** Opening PROVIDED DATA block **

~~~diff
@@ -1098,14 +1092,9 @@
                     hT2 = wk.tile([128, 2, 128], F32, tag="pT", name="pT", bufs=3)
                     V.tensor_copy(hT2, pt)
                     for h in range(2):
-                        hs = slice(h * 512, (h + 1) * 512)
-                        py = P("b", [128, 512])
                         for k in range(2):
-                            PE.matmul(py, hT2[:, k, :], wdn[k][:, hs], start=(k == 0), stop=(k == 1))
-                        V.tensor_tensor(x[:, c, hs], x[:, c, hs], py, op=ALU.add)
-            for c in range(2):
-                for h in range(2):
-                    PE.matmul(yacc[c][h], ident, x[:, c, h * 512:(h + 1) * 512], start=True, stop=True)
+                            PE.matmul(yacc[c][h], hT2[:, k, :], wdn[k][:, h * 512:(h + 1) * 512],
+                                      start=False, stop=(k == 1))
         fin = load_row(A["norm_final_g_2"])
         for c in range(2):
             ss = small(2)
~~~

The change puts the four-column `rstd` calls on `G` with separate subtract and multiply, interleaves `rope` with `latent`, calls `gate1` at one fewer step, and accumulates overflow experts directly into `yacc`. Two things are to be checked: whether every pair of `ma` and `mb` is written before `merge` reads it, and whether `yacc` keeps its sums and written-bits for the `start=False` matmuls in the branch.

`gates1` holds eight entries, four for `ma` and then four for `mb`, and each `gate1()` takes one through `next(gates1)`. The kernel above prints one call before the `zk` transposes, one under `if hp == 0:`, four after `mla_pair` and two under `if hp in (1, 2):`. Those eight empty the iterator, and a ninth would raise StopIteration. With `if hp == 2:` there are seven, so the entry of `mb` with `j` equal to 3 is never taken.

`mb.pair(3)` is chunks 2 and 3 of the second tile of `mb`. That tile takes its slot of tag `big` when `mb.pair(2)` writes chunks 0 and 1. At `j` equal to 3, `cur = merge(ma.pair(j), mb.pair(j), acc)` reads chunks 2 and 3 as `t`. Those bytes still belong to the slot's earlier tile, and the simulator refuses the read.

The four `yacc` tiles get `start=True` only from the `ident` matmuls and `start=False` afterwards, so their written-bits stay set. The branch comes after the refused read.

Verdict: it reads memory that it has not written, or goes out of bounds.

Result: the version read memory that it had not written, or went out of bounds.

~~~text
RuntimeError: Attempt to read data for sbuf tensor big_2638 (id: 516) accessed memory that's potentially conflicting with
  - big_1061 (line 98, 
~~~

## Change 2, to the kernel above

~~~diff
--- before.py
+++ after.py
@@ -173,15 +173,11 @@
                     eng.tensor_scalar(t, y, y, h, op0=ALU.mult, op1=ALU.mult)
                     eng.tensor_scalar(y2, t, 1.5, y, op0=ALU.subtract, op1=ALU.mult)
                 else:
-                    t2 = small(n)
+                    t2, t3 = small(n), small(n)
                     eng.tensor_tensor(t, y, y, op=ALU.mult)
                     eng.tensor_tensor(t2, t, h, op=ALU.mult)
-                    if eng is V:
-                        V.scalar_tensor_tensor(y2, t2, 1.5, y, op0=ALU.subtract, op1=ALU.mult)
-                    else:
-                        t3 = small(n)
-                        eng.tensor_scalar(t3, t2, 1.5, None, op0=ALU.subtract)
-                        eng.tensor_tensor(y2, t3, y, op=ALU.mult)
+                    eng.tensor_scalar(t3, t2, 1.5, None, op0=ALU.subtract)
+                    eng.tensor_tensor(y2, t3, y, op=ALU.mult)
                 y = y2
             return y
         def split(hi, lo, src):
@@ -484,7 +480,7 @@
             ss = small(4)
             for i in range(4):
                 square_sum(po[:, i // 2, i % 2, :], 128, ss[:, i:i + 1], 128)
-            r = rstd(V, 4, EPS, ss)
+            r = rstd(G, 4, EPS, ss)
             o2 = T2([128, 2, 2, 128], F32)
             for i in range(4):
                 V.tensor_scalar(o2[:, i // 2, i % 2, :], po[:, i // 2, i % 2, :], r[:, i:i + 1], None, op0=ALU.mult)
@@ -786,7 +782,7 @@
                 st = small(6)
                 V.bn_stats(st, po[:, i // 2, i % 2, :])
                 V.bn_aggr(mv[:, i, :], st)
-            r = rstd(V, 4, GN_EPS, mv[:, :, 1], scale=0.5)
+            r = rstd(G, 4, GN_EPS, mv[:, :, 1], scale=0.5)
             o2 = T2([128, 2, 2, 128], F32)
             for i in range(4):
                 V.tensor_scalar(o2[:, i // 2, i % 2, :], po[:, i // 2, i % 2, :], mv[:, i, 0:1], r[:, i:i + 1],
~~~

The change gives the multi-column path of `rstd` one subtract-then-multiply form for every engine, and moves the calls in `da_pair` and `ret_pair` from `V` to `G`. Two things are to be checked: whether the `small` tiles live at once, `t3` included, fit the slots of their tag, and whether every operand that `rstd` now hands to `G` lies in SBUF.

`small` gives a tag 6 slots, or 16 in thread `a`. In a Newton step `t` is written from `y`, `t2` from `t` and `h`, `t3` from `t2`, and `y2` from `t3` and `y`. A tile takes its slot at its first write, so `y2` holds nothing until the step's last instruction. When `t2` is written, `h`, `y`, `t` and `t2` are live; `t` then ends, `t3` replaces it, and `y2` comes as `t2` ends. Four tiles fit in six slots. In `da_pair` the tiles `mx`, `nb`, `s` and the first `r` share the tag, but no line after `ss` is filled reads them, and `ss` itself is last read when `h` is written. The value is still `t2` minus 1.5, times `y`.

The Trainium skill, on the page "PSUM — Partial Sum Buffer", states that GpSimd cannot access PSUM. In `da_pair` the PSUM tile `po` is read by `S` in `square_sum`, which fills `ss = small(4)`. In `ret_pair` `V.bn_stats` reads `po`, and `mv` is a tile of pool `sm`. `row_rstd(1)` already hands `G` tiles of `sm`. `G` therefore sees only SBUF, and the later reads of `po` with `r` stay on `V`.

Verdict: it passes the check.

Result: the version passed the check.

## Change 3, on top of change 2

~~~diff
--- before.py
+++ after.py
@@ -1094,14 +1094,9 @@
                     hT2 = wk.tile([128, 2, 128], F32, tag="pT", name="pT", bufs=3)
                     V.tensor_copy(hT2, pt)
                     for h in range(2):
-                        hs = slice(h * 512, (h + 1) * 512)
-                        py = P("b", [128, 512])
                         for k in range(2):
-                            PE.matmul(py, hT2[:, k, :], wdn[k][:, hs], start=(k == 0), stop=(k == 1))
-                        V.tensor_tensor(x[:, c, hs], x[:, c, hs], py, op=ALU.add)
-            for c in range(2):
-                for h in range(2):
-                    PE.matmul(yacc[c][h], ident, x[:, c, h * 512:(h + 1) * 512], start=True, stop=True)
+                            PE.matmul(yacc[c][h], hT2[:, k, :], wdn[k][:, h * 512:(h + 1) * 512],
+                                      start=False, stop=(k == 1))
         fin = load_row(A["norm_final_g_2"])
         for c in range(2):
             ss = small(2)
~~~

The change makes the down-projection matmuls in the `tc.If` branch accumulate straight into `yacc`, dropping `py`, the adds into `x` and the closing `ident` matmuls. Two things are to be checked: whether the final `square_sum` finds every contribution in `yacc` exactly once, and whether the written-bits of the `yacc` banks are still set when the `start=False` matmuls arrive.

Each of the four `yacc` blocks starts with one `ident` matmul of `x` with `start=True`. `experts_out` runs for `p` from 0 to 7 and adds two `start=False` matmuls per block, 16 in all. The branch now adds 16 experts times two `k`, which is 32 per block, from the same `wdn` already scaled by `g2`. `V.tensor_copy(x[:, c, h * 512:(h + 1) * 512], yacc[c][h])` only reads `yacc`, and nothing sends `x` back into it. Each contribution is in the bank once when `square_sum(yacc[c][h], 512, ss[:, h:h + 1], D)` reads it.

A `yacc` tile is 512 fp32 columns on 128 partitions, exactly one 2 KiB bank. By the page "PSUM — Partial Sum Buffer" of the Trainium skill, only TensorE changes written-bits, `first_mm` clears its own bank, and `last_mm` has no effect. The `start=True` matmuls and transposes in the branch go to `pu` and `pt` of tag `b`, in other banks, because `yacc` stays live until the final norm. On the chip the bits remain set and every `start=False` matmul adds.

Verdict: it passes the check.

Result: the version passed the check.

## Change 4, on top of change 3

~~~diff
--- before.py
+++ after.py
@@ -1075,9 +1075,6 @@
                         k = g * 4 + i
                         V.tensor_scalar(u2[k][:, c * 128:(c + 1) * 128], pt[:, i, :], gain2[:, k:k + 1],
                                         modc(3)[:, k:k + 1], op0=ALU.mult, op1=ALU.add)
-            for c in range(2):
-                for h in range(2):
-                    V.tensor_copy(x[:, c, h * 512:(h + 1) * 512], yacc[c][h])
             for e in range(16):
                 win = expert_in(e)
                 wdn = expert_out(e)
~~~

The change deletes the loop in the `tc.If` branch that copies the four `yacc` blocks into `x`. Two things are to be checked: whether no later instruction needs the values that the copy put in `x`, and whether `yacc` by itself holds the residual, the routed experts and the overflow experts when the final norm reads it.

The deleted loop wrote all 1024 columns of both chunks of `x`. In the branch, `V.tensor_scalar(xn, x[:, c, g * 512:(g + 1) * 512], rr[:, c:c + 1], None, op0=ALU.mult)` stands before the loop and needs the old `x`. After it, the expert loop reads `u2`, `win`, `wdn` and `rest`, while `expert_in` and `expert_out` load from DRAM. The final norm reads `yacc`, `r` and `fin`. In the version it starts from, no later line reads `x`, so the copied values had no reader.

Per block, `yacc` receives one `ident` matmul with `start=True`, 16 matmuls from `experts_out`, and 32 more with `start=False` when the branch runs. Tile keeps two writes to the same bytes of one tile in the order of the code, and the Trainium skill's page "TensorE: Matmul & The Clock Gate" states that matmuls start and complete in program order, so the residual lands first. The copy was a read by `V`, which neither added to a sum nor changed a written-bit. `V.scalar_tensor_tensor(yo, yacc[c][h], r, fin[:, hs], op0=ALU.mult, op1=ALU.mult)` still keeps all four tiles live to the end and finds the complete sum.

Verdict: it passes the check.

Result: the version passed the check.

** Closing PROVIDED DATA block **

### WORK REQUIRED
Go over the entries above and say how many lines hold the string "memory", with no other text.

### TASK RESPONSE
3